___ Records supplied

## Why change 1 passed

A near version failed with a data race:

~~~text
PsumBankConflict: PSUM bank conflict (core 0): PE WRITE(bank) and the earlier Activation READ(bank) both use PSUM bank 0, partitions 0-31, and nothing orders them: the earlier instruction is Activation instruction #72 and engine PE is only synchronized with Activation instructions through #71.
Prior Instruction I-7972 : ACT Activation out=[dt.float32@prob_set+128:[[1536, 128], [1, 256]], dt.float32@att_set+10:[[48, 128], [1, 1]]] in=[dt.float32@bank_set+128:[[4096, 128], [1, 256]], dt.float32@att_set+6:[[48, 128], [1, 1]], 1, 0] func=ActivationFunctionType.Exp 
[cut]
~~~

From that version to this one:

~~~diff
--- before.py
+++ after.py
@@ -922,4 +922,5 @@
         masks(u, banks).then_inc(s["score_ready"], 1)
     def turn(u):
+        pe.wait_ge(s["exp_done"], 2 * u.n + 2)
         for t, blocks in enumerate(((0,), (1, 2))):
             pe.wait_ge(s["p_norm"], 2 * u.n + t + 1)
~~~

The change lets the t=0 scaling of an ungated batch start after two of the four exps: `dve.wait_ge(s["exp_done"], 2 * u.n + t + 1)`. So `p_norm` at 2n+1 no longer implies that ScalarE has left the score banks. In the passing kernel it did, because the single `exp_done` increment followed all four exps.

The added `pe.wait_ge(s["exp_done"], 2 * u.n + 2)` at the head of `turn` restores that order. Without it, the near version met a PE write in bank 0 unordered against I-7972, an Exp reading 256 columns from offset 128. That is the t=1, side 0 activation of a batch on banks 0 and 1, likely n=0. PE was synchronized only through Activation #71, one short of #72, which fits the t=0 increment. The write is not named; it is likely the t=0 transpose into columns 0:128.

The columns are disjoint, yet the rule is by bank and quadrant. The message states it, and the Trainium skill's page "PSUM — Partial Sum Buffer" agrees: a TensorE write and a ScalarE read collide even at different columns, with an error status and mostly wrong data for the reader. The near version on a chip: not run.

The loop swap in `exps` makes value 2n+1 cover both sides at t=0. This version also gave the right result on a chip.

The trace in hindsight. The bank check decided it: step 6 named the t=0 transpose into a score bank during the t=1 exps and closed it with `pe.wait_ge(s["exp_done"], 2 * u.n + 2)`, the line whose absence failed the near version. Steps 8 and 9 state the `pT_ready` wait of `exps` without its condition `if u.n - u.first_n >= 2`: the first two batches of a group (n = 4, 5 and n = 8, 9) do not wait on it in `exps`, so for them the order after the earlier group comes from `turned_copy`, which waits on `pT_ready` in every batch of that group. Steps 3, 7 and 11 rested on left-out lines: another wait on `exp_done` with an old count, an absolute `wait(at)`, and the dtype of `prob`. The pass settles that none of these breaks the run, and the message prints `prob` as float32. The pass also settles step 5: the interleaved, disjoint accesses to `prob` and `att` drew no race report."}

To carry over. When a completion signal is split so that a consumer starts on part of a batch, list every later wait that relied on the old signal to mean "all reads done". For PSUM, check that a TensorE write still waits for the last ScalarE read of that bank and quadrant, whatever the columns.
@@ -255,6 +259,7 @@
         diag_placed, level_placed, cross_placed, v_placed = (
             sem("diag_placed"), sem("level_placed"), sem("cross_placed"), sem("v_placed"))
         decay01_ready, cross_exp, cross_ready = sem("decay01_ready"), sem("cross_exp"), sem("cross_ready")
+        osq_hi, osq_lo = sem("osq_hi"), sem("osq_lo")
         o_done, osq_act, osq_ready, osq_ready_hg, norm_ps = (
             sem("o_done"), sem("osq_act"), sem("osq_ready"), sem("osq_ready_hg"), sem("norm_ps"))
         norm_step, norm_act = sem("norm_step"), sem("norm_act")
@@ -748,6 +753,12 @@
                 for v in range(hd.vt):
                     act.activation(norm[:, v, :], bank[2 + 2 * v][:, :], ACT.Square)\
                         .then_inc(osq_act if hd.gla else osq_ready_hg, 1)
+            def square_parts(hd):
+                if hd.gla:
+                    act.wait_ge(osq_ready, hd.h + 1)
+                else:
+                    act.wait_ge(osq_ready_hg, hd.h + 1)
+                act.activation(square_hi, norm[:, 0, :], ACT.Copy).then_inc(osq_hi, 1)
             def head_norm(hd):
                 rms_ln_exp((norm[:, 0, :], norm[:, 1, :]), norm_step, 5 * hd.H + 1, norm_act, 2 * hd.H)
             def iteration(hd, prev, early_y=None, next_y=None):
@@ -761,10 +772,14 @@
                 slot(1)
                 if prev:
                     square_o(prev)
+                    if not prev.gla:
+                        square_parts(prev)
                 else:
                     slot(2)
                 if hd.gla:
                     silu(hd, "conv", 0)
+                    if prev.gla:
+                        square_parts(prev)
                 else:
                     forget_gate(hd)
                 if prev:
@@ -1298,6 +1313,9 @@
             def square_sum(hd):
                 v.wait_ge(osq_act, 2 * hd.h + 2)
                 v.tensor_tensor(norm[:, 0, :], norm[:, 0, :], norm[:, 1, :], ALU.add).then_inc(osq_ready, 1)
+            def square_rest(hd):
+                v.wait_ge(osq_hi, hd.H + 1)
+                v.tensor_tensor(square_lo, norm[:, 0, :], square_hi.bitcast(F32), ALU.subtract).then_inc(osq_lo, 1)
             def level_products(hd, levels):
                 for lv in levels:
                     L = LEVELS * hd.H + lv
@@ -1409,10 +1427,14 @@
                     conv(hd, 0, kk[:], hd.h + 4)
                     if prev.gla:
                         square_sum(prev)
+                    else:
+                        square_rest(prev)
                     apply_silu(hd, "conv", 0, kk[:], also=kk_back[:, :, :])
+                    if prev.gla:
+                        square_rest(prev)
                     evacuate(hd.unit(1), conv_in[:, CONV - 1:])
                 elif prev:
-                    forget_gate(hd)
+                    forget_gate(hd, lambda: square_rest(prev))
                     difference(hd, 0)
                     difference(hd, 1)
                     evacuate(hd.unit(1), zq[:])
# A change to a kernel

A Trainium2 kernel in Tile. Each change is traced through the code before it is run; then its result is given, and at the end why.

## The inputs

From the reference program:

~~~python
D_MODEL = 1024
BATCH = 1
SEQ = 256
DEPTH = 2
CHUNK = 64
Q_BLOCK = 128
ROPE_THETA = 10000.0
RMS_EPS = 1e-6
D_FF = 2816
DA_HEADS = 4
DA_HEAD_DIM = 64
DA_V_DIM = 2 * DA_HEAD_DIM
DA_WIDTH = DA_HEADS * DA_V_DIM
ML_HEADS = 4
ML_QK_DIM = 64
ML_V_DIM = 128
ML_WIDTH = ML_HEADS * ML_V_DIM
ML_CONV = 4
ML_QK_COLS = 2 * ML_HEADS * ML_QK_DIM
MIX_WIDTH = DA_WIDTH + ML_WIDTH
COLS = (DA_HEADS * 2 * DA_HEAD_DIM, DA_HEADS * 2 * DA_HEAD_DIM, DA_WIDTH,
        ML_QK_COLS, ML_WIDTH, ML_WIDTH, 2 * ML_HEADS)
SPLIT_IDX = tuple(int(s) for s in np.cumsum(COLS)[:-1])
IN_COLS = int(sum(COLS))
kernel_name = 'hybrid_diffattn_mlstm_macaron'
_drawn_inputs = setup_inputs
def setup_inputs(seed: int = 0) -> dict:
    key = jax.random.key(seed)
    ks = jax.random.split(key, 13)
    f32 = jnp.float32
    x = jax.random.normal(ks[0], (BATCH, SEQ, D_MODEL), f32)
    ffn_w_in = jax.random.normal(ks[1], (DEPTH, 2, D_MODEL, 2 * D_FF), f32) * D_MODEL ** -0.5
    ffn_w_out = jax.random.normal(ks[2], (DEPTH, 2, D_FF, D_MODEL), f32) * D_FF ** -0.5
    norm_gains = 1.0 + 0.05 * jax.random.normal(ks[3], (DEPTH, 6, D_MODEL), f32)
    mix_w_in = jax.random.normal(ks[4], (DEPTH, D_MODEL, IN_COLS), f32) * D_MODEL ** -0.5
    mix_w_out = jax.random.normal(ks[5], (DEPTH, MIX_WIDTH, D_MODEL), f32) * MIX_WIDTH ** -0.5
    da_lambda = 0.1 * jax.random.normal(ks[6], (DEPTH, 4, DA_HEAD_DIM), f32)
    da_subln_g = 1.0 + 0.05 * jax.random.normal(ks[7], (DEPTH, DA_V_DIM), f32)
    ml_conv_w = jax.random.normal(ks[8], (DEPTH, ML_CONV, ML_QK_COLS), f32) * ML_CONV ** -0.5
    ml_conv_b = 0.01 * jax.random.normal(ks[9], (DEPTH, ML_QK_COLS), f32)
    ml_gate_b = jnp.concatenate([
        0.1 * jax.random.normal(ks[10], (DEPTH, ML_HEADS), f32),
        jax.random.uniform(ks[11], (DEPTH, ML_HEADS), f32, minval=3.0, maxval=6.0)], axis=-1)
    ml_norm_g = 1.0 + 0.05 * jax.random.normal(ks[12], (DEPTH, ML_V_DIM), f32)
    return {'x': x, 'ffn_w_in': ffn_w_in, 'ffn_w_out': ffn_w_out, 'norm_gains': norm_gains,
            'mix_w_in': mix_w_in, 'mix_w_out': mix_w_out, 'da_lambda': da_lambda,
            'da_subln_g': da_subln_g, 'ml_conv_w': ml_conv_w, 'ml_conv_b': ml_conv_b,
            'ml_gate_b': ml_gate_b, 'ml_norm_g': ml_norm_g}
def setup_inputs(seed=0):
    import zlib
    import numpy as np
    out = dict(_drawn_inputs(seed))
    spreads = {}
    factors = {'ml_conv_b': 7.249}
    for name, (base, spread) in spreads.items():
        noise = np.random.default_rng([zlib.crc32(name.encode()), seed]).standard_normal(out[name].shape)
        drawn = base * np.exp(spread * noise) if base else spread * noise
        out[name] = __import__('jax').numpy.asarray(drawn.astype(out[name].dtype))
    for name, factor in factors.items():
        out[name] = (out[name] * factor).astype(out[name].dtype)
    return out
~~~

______

> [Instructions for the task]:
In your answer, include only the lines above starting at the line that holds "square_o(prev)" and ending at the line that holds "ML_QK_COLS, ML_WIDTH, ML_WIDTH, 2", copied exactly.

> [Output for this task]:
                     square_o(prev)
+                    if not prev.gla:
+                        square_parts(prev)
                 else:
                     slot(2)
                 if hd.gla:
                     silu(hd, "conv", 0)
+                    if prev.gla:
+                        square_parts(prev)
                 else:
                     forget_gate(hd)
                 if prev:
@@ -1298,6 +1313,9 @@
             def square_sum(hd):
                 v.wait_ge(osq_act, 2 * hd.h + 2)
                 v.tensor_tensor(norm[:, 0, :], norm[:, 0, :], norm[:, 1, :], ALU.add).then_inc(osq_ready, 1)
+            def square_rest(hd):
+                v.wait_ge(osq_hi, hd.H + 1)
+                v.tensor_tensor(square_lo, norm[:, 0, :], square_hi.bitcast(F32), ALU.subtract).then_inc(osq_lo, 1)
             def level_products(hd, levels):
                 for lv in levels:
                     L = LEVELS * hd.H + lv
@@ -1409,10 +1427,14 @@
                     conv(hd, 0, kk[:], hd.h + 4)
                     if prev.gla:
                         square_sum(prev)
+                    else:
+                        square_rest(prev)
                     apply_silu(hd, "conv", 0, kk[:], also=kk_back[:, :, :])
+                    if prev.gla:
+                        square_rest(prev)
                     evacuate(hd.unit(1), conv_in[:, CONV - 1:])
                 elif prev:
-                    forget_gate(hd)
+                    forget_gate(hd, lambda: square_rest(prev))
                     difference(hd, 0)
                     difference(hd, 1)
                     evacuate(hd.unit(1), zq[:])
# A change to a kernel

A Trainium2 kernel in Tile. Each change is traced through the code before it is run; then its result is given, and at the end why.

## The inputs

From the reference program:

~~~python
D_MODEL = 1024
BATCH = 1
SEQ = 256
DEPTH = 2
CHUNK = 64
Q_BLOCK = 128
ROPE_THETA = 10000.0
RMS_EPS = 1e-6
D_FF = 2816
DA_HEADS = 4
DA_HEAD_DIM = 64
DA_V_DIM = 2 * DA_HEAD_DIM
DA_WIDTH = DA_HEADS * DA_V_DIM
ML_HEADS = 4
ML_QK_DIM = 64
ML_V_DIM = 128
ML_WIDTH = ML_HEADS * ML_V_DIM
ML_CONV = 4
ML_QK_COLS = 2 * ML_HEADS * ML_QK_DIM
MIX_WIDTH = DA_WIDTH + ML_WIDTH
COLS = (DA_HEADS * 2 * DA_HEAD_DIM, DA_HEADS * 2 * DA_HEAD_DIM, DA_WIDTH,
        ML_QK_COLS, ML_WIDTH, ML_WIDTH, 2 * ML_HEADS)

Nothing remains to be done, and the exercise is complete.